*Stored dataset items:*
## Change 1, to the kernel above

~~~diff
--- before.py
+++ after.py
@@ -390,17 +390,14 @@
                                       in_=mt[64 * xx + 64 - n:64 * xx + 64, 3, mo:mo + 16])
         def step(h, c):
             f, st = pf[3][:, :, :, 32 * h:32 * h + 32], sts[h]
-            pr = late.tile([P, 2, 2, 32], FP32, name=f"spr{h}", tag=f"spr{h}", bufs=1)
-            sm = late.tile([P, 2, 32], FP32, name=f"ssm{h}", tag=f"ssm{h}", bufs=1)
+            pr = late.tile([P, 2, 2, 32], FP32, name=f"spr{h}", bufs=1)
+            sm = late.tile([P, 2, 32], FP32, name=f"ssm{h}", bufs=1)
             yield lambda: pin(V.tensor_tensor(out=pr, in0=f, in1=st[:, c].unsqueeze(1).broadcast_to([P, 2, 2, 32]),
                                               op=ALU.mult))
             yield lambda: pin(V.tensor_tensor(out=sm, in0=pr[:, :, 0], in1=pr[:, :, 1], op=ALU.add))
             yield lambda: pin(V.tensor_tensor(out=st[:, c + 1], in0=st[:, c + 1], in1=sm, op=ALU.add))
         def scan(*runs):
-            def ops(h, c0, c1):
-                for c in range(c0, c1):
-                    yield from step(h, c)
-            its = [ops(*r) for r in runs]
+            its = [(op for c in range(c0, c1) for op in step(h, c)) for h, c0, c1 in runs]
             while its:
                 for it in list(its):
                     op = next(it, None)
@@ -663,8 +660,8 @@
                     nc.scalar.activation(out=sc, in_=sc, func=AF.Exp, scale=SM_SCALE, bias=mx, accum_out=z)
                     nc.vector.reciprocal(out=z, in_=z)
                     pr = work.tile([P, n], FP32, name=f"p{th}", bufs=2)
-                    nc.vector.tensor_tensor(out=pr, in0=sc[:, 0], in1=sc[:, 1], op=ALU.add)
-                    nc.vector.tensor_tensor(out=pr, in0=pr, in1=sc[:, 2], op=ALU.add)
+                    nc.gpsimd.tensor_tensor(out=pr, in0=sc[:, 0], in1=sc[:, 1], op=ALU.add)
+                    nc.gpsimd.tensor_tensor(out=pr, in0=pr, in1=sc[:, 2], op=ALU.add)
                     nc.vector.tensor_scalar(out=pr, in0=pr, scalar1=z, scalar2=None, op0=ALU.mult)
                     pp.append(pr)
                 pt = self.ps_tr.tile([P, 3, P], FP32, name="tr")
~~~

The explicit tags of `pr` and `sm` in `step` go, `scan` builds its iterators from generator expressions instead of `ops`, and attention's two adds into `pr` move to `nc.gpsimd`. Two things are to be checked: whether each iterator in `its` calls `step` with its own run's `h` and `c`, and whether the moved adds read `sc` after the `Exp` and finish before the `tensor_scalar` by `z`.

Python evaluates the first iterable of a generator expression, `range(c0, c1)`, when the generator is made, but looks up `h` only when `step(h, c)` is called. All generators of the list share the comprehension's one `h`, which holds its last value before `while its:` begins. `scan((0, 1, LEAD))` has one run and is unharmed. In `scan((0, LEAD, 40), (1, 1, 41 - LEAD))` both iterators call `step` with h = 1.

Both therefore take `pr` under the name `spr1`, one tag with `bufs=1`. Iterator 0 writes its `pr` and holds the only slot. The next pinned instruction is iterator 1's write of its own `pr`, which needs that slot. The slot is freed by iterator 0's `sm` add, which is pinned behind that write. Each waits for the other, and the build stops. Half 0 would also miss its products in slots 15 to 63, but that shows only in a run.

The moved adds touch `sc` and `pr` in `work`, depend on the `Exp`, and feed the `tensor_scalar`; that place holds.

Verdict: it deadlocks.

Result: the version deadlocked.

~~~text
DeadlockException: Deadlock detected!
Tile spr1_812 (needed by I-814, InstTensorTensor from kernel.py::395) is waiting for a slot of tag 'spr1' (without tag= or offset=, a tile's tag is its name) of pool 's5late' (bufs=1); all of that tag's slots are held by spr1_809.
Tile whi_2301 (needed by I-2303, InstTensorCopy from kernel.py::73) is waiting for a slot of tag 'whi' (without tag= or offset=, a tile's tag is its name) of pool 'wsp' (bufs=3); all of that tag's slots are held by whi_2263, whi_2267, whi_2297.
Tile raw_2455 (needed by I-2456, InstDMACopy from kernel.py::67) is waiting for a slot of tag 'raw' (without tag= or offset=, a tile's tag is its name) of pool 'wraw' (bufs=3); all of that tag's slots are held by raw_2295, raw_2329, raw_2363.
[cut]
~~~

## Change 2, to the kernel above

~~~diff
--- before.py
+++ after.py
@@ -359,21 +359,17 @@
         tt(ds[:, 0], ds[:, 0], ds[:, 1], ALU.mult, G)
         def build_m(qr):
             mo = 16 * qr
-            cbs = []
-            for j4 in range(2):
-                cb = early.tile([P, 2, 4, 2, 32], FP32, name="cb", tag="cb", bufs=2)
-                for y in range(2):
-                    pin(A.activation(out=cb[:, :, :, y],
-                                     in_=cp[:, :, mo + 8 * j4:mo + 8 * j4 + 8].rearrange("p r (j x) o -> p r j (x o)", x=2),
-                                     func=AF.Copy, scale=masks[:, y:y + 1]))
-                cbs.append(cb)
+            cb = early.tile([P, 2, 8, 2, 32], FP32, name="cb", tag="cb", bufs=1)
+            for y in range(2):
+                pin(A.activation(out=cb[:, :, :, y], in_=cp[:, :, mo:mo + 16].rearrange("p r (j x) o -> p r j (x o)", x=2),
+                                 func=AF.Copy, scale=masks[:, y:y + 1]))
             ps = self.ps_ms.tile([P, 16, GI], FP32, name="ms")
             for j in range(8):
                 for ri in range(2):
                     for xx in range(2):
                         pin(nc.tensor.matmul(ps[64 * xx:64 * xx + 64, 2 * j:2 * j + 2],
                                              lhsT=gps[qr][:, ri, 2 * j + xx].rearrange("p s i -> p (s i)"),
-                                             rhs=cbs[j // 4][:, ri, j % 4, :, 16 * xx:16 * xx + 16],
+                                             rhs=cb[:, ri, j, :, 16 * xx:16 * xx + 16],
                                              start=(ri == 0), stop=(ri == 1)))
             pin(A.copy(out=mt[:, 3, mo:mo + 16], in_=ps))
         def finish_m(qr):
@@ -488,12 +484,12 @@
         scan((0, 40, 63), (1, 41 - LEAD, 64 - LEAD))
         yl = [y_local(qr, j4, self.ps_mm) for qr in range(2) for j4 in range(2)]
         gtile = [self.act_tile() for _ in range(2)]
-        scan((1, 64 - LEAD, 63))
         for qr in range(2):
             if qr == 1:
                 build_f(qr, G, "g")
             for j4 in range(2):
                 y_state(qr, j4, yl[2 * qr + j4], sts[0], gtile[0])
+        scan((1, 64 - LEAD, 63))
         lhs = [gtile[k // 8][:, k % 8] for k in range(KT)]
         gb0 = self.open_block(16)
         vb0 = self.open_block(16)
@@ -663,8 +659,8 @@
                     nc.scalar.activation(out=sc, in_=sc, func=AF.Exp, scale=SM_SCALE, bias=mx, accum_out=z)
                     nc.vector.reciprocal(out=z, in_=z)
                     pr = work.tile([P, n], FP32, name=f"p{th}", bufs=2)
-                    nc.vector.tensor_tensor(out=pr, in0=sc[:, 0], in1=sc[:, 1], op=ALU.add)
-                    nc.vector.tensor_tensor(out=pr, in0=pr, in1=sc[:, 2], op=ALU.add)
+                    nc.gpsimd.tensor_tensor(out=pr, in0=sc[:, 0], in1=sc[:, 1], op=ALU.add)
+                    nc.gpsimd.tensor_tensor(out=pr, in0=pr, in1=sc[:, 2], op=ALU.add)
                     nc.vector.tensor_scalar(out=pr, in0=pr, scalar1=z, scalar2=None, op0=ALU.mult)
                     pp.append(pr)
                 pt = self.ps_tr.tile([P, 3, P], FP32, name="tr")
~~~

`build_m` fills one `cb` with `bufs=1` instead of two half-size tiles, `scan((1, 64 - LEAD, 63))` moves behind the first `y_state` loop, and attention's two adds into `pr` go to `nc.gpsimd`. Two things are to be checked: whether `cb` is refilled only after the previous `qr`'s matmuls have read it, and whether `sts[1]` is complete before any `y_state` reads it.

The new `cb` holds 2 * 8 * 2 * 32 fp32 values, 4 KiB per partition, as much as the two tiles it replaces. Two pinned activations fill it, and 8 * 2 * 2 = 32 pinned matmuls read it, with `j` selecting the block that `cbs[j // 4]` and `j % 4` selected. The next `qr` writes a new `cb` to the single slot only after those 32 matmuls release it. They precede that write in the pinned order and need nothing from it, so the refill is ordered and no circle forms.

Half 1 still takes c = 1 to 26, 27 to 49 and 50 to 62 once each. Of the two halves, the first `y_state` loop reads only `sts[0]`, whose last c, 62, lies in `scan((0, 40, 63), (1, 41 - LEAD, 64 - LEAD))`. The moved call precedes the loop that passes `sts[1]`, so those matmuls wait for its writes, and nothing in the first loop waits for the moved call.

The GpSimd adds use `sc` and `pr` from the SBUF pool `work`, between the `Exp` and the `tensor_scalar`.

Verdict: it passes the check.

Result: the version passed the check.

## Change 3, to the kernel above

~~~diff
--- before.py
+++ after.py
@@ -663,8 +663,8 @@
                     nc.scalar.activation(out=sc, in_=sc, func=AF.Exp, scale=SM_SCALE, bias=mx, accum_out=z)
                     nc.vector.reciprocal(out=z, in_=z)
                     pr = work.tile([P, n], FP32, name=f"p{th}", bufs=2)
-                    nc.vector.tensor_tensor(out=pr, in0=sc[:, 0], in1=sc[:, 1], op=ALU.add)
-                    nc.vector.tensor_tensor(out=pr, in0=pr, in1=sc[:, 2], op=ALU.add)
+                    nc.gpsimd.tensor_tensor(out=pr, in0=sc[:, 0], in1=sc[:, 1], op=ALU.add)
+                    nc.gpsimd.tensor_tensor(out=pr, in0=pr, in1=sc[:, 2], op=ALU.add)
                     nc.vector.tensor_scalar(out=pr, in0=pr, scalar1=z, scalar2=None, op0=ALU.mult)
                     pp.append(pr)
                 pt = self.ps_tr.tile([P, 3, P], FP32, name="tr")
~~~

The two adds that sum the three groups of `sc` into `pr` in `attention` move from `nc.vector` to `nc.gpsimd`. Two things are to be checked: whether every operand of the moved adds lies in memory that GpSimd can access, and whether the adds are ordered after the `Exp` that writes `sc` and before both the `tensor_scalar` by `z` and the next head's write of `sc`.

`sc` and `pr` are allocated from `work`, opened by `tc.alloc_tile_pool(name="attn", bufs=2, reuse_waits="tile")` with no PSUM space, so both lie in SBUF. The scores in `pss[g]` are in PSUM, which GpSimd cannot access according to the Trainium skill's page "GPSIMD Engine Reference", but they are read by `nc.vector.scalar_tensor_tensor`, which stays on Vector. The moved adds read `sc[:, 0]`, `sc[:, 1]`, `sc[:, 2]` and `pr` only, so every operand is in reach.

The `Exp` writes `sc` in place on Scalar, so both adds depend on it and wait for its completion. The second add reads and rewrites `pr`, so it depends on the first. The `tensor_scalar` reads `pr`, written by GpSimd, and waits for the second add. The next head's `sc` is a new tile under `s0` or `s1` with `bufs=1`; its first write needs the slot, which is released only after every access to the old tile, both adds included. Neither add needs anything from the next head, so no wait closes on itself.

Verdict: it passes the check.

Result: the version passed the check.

*Required work:*
Single out each line of the records above with the string "holds" in it, and copy it.

*Result below:*
Python evaluates the first iterable of a generator expression, `range(c0, c1)`, when the generator is made, but looks up `h` only when `step(h, c)` is called. All generators of the list share the comprehension's one `h`, which holds its last value before `while its:` begins. `scan((0, 1, LEAD))` has one run and is unharmed. In `scan((0, LEAD, 40), (1, 1, 41 - LEAD))` both iterators call `step` with h = 1.
Both therefore take `pr` under the name `spr1`, one tag with `bufs=1`. Iterator 0 writes its `pr` and holds the only slot. The next pinned instruction is iterator 1's write of its own `pr`, which needs that slot. The slot is freed by iterator 0's `sm` add, which is pinned behind that write. Each waits for the other, and the build stops. Half 0 would also miss its products in slots 15 to 63, but that shows only in a run.
The moved adds touch `sc` and `pr` in `work`, depend on the `Exp`, and feed the `tensor_scalar`; that place holds.
The new `cb` holds 2 * 8 * 2 * 32 fp32 values, 4 KiB per partition, as much as the two tiles it replaces. Two pinned activations fill it, and 8 * 2 * 2 = 32 pinned matmuls read it, with `j` selecting the block that `cbs[j // 4]` and `j % 4` selected. The next `qr` writes a new `cb` to the single slot only after those 32 matmuls release it. They precede that write in the pinned order and need nothing from it, so the refill is ordered and no circle forms.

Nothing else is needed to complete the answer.